What you will do> Return a copy of every line in the records that includes the word "step".

Exercise data>
== Segment start ==

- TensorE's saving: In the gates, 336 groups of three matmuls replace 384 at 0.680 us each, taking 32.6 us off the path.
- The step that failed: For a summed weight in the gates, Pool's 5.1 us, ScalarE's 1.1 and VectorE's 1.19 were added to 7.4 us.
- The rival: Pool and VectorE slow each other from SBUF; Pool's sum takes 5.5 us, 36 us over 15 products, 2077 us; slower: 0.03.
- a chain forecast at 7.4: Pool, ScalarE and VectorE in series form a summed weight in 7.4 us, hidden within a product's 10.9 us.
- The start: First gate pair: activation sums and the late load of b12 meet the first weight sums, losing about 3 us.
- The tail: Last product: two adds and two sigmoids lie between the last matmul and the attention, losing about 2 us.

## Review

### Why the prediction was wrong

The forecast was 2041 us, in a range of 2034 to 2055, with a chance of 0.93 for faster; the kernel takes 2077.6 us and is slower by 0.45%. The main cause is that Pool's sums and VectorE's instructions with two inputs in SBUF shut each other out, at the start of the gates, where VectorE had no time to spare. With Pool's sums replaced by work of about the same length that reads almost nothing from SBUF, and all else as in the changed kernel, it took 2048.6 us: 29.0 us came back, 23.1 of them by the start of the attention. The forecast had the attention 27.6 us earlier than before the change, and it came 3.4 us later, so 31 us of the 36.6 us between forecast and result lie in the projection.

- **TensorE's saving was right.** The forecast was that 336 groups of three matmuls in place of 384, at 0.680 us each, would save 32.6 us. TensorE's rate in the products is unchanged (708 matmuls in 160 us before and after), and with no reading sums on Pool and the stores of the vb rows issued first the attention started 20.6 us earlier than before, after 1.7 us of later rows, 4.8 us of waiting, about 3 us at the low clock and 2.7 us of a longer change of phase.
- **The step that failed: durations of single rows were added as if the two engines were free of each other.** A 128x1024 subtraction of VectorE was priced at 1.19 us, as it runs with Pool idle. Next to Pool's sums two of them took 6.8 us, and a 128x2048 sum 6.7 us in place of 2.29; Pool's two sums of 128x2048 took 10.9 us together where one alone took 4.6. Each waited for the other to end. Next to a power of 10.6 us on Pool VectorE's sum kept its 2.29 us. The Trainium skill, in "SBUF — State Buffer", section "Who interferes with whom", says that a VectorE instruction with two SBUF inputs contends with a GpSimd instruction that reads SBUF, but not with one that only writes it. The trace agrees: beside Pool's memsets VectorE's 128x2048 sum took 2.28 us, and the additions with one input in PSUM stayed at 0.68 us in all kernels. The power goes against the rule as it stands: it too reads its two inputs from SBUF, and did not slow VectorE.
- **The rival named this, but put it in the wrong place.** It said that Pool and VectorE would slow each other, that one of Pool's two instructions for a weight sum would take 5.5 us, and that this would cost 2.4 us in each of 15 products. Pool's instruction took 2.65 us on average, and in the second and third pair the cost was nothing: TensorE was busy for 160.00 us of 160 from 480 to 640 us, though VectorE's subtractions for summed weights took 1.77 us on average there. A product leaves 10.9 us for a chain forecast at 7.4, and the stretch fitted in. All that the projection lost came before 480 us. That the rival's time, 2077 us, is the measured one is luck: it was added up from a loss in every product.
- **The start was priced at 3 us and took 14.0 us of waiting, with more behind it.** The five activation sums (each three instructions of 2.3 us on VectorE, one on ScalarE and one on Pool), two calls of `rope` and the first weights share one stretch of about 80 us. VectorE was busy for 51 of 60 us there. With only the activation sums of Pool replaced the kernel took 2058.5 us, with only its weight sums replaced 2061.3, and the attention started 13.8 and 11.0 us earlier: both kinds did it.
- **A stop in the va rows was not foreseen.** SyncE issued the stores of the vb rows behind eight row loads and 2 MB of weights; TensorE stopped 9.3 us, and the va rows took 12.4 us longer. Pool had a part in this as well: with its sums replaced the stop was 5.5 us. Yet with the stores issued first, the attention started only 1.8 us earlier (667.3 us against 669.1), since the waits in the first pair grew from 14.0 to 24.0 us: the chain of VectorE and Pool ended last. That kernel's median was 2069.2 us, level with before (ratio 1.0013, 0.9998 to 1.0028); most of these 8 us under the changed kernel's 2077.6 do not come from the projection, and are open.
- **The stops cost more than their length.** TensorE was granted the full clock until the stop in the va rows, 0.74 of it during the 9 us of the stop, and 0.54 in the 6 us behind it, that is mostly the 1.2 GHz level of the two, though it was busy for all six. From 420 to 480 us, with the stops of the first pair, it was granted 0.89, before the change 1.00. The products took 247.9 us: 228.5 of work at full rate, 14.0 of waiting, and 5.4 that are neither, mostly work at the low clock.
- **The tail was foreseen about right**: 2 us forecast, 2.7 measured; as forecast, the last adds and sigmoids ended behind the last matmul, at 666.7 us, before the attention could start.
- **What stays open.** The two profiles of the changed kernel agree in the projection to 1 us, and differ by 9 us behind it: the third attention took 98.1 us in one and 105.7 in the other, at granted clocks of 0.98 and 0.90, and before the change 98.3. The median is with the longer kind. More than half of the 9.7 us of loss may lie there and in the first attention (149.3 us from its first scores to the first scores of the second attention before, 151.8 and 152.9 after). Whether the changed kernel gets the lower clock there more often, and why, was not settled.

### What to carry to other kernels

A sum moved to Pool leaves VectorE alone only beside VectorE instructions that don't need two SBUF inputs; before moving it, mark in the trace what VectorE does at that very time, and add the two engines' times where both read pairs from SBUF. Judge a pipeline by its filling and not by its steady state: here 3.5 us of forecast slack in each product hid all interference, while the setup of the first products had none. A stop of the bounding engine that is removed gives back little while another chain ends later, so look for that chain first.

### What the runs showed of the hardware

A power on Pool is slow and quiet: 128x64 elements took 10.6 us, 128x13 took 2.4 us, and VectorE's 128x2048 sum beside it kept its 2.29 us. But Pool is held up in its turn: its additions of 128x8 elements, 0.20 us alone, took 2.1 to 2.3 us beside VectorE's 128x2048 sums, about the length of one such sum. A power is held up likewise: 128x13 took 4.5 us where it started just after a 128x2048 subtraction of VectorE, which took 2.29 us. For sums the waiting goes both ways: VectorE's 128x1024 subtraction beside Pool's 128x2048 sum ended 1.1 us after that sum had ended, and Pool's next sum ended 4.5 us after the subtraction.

== Segment end ==

Written response>
- The step that failed: For a summed weight in the gates, Pool's 5.1 us, ScalarE's 1.1 and VectorE's 1.19 were added to 7.4 us.
- **The step that failed: durations of single rows were added as if the two engines were free of each other.** A 128x1024 subtraction of VectorE was priced at 1.19 us, as it runs with Pool idle. Next to Pool's sums two of them took 6.8 us, and a 128x2048 sum 6.7 us in place of 2.29; Pool's two sums of 128x2048 took 10.9 us together where one alone took 4.6. Each waited for the other to end. Next to a power of 10.6 us on Pool VectorE's sum kept its 2.29 us. The Trainium skill, in "SBUF — State Buffer", section "Who interferes with whom", says that a VectorE instruction with two SBUF inputs contends with a GpSimd instruction that reads SBUF, but not with one that only writes it. The trace agrees: beside Pool's memsets VectorE's 128x2048 sum took 2.28 us, and the additions with one input in PSUM stayed at 0.68 us in all kernels. The power goes against the rule as it stands: it too reads its two inputs from SBUF, and did not slow VectorE.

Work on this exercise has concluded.